** Excerpted data follows **

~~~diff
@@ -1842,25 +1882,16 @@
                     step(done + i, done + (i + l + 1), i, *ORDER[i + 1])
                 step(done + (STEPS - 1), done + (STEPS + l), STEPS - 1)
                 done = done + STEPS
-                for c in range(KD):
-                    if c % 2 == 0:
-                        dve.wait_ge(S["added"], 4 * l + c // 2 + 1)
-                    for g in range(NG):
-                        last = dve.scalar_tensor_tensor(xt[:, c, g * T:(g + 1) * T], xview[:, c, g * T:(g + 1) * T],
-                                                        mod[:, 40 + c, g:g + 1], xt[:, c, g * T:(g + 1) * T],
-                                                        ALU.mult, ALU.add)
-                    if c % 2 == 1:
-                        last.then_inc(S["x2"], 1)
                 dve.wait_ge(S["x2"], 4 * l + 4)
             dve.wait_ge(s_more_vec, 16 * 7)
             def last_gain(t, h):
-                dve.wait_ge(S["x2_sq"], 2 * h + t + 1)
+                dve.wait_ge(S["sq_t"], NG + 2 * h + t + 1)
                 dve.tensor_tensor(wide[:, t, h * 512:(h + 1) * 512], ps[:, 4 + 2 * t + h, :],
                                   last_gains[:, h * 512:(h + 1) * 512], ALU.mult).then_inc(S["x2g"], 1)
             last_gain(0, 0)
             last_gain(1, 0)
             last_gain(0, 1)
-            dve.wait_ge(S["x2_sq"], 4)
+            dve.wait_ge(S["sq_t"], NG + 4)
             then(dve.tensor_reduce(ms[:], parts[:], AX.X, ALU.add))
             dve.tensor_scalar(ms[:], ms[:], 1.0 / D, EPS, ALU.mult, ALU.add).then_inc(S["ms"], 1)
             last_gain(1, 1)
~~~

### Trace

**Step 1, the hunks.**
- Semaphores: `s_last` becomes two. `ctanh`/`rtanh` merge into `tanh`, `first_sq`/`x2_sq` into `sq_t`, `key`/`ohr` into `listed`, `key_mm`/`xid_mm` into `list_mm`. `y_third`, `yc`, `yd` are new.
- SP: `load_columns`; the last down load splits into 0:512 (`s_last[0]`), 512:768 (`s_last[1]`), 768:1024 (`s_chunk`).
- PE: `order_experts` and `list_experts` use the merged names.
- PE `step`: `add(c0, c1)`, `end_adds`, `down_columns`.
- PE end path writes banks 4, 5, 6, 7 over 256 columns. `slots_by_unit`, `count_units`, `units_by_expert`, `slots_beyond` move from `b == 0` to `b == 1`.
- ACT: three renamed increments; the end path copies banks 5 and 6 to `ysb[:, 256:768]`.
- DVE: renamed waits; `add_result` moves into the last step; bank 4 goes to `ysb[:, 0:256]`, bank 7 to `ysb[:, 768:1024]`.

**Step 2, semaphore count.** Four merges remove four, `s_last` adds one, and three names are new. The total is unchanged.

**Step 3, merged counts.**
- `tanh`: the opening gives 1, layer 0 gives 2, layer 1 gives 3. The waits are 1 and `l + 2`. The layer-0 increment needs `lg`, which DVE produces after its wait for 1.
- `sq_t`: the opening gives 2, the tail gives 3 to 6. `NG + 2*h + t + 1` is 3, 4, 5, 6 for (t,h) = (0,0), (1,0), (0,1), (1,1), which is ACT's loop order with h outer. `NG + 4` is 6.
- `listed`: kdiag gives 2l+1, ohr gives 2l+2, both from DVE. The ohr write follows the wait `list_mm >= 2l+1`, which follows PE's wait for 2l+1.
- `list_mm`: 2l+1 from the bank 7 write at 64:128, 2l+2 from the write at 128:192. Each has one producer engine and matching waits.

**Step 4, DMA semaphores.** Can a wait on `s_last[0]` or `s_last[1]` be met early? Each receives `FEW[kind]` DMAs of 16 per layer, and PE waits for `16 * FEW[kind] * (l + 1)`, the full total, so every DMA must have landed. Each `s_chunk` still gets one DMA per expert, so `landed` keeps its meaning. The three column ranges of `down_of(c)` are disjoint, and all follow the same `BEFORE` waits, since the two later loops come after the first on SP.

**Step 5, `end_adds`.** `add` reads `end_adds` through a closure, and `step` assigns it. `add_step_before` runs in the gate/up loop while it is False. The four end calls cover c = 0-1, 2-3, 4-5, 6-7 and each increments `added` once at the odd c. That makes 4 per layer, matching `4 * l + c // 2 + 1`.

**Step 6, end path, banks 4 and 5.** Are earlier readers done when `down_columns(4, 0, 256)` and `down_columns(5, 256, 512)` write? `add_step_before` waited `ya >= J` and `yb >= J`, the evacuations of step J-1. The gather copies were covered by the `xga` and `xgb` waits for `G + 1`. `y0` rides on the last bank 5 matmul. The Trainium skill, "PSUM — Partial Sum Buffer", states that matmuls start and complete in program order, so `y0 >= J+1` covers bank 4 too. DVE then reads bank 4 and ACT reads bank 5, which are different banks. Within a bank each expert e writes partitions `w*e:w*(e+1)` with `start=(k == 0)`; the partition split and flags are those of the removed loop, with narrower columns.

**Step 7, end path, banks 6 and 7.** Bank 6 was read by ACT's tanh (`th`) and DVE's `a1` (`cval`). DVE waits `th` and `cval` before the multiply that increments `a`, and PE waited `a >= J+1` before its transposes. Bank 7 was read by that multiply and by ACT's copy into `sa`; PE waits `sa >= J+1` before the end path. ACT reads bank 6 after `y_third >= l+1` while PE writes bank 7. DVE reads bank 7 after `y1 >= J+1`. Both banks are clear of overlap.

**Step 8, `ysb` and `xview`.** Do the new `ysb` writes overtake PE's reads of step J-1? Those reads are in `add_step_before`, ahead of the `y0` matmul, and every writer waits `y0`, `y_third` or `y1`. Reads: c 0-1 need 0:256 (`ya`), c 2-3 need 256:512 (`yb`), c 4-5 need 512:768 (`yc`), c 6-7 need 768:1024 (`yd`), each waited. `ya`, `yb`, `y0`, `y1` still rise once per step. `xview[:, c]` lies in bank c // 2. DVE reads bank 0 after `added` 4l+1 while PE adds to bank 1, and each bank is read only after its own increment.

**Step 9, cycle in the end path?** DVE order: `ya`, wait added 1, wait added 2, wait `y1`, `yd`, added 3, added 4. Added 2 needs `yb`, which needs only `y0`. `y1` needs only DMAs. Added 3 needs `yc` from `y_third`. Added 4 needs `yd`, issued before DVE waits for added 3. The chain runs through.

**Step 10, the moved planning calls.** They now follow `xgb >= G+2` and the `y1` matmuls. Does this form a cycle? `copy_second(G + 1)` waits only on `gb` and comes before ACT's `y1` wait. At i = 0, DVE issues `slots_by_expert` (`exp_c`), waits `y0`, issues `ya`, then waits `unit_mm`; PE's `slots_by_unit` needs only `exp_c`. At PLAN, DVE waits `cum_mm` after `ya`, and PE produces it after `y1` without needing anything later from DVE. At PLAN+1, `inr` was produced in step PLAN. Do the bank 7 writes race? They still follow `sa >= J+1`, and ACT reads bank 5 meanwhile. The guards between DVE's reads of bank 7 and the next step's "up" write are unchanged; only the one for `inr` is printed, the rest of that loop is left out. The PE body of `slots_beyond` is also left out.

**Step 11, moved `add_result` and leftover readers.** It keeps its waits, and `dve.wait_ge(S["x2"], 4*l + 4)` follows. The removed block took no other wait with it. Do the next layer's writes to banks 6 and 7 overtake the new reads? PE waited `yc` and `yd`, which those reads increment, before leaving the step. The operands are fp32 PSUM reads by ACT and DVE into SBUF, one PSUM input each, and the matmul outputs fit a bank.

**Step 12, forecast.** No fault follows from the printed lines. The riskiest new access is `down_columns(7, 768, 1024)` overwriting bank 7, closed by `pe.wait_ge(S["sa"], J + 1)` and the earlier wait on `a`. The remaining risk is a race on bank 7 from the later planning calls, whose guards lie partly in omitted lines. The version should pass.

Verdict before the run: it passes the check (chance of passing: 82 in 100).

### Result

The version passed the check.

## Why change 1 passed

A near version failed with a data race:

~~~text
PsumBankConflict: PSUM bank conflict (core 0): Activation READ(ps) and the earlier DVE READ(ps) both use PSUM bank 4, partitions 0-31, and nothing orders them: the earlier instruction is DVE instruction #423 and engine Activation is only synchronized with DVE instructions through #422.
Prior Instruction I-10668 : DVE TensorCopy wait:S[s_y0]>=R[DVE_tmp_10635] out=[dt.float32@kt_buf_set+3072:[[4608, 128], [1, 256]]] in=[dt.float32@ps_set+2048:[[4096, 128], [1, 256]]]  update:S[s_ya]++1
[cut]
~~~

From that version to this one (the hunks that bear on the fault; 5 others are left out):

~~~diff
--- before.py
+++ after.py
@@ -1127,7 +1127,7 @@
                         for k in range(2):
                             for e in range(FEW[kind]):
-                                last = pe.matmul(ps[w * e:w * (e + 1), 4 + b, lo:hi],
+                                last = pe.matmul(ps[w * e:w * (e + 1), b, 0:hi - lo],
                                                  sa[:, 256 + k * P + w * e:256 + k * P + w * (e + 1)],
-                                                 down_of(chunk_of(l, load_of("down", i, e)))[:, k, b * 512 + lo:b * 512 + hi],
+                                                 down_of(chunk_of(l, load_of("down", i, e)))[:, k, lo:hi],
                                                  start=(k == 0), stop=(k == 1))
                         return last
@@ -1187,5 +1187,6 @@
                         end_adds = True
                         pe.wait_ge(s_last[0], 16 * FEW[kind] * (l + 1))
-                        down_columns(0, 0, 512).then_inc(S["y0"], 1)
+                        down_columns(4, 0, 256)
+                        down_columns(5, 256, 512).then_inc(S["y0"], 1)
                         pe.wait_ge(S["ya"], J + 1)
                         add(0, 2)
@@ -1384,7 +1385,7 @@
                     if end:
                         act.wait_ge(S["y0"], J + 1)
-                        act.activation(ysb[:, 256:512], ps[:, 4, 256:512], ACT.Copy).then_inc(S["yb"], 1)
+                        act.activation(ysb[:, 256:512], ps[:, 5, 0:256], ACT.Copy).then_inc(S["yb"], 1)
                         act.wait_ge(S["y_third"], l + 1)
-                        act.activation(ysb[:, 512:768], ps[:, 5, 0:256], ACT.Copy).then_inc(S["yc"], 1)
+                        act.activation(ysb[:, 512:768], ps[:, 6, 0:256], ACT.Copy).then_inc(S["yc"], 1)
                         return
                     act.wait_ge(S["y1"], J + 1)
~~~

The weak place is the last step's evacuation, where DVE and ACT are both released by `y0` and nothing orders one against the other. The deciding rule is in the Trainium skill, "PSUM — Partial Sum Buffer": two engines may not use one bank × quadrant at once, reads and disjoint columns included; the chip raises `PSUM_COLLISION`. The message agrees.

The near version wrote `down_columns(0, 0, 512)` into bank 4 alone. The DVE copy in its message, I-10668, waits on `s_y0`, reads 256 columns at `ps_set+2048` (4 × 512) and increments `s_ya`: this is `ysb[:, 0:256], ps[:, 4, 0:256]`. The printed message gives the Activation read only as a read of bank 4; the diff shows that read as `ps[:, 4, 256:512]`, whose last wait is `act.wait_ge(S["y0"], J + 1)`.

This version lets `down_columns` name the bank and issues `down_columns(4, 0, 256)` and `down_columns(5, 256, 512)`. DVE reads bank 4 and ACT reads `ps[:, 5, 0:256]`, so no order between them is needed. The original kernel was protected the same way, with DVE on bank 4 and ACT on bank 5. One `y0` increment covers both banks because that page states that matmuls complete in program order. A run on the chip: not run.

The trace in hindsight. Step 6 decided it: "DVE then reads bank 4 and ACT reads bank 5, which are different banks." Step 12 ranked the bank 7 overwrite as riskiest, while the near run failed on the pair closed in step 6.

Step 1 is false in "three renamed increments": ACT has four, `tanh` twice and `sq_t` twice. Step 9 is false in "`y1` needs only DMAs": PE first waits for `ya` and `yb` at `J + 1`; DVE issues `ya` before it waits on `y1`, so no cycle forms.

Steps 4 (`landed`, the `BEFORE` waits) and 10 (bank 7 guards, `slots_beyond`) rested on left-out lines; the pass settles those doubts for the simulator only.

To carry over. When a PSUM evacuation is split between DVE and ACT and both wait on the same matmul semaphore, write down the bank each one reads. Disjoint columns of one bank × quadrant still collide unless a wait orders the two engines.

** End of Excerpted data **

## Exercise objective:
Begin at the line that has "and matching waits." in the entries above; stop after the line that has "a closure, and". Transcribe exactly those lines and no others.

## Result:
- `list_mm`: 2l+1 from the bank 7 write at 64:128, 2l+2 from the write at 128:192. Each has one producer engine and matching waits.

**Step 4, DMA semaphores.** Can a wait on `s_last[0]` or `s_last[1]` be met early? Each receives `FEW[kind]` DMAs of 16 per layer, and PE waits for `16 * FEW[kind] * (l + 1)`, the full total, so every DMA must have landed. Each `s_chunk` still gets one DMA per expert, so `landed` keeps its meaning. The three column ranges of `down_of(c)` are disjoint, and all follow the same `BEFORE` waits, since the two later loops come after the first on SP.

**Step 5, `end_adds`.** `add` reads `end_adds` through a closure, and `step` assigns it. `add_step_before` runs in the gate/up loop while it is False. The four end calls cover c = 0-1, 2-3, 4-5, 6-7 and each increments `added` once at the odd c. That makes 4 per layer, matching `4 * l + c // 2 + 1`.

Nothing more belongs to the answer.